Stored data:

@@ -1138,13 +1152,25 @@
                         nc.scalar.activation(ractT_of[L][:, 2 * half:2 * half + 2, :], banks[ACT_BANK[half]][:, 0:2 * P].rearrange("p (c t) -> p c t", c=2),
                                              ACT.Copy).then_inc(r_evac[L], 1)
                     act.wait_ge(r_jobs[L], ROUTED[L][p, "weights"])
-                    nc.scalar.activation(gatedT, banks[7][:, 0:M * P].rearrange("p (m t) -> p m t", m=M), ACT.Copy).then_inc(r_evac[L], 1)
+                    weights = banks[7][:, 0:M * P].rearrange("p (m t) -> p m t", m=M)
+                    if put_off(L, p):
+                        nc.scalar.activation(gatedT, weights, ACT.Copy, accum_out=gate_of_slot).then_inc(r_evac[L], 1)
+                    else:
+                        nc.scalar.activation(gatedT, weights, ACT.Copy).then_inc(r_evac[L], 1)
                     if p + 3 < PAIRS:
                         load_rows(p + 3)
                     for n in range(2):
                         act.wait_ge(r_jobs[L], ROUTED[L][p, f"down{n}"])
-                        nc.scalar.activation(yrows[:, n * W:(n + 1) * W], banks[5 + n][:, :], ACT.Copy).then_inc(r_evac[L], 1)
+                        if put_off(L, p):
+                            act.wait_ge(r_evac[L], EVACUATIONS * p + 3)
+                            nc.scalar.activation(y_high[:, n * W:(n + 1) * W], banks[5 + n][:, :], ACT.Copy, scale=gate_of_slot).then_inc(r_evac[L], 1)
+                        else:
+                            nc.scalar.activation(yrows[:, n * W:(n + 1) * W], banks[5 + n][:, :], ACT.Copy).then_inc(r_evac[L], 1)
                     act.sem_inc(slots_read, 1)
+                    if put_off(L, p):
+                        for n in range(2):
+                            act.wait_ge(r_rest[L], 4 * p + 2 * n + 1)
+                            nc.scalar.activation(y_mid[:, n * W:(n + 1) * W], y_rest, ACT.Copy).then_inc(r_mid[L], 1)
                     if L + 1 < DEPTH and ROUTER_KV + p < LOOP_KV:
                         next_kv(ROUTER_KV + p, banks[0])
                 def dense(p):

WORK INSTRUCTION: Transcribe every line of the data, exactly as it stands.

SOLUTION TO THE PROBLEM:
@@ -1138,13 +1152,25 @@
                         nc.scalar.activation(ractT_of[L][:, 2 * half:2 * half + 2, :], banks[ACT_BANK[half]][:, 0:2 * P].rearrange("p (c t) -> p c t", c=2),
                                              ACT.Copy).then_inc(r_evac[L], 1)
                     act.wait_ge(r_jobs[L], ROUTED[L][p, "weights"])
-                    nc.scalar.activation(gatedT, banks[7][:, 0:M * P].rearrange("p (m t) -> p m t", m=M), ACT.Copy).then_inc(r_evac[L], 1)
+                    weights = banks[7][:, 0:M * P].rearrange("p (m t) -> p m t", m=M)
+                    if put_off(L, p):
+                        nc.scalar.activation(gatedT, weights, ACT.Copy, accum_out=gate_of_slot).then_inc(r_evac[L], 1)
+                    else:
+                        nc.scalar.activation(gatedT, weights, ACT.Copy).then_inc(r_evac[L], 1)
                     if p + 3 < PAIRS:
                         load_rows(p + 3)
                     for n in range(2):
                         act.wait_ge(r_jobs[L], ROUTED[L][p, f"down{n}"])
-                        nc.scalar.activation(yrows[:, n * W:(n + 1) * W], banks[5 + n][:, :], ACT.Copy).then_inc(r_evac[L], 1)
+                        if put_off(L, p):
+                            act.wait_ge(r_evac[L], EVACUATIONS * p + 3)
+                            nc.scalar.activation(y_high[:, n * W:(n + 1) * W], banks[5 + n][:, :], ACT.Copy, scale=gate_of_slot).then_inc(r_evac[L], 1)
+                        else:
+                            nc.scalar.activation(yrows[:, n * W:(n + 1) * W], banks[5 + n][:, :], ACT.Copy).then_inc(r_evac[L], 1)
                     act.sem_inc(slots_read, 1)
+                    if put_off(L, p):
+                        for n in range(2):
+                            act.wait_ge(r_rest[L], 4 * p + 2 * n + 1)
+                            nc.scalar.activation(y_mid[:, n * W:(n + 1) * W], y_rest, ACT.Copy).then_inc(r_mid[L], 1)
                     if L + 1 < DEPTH and ROUTER_KV + p < LOOP_KV:
                         next_kv(ROUTER_KV + p, banks[0])
                 def dense(p):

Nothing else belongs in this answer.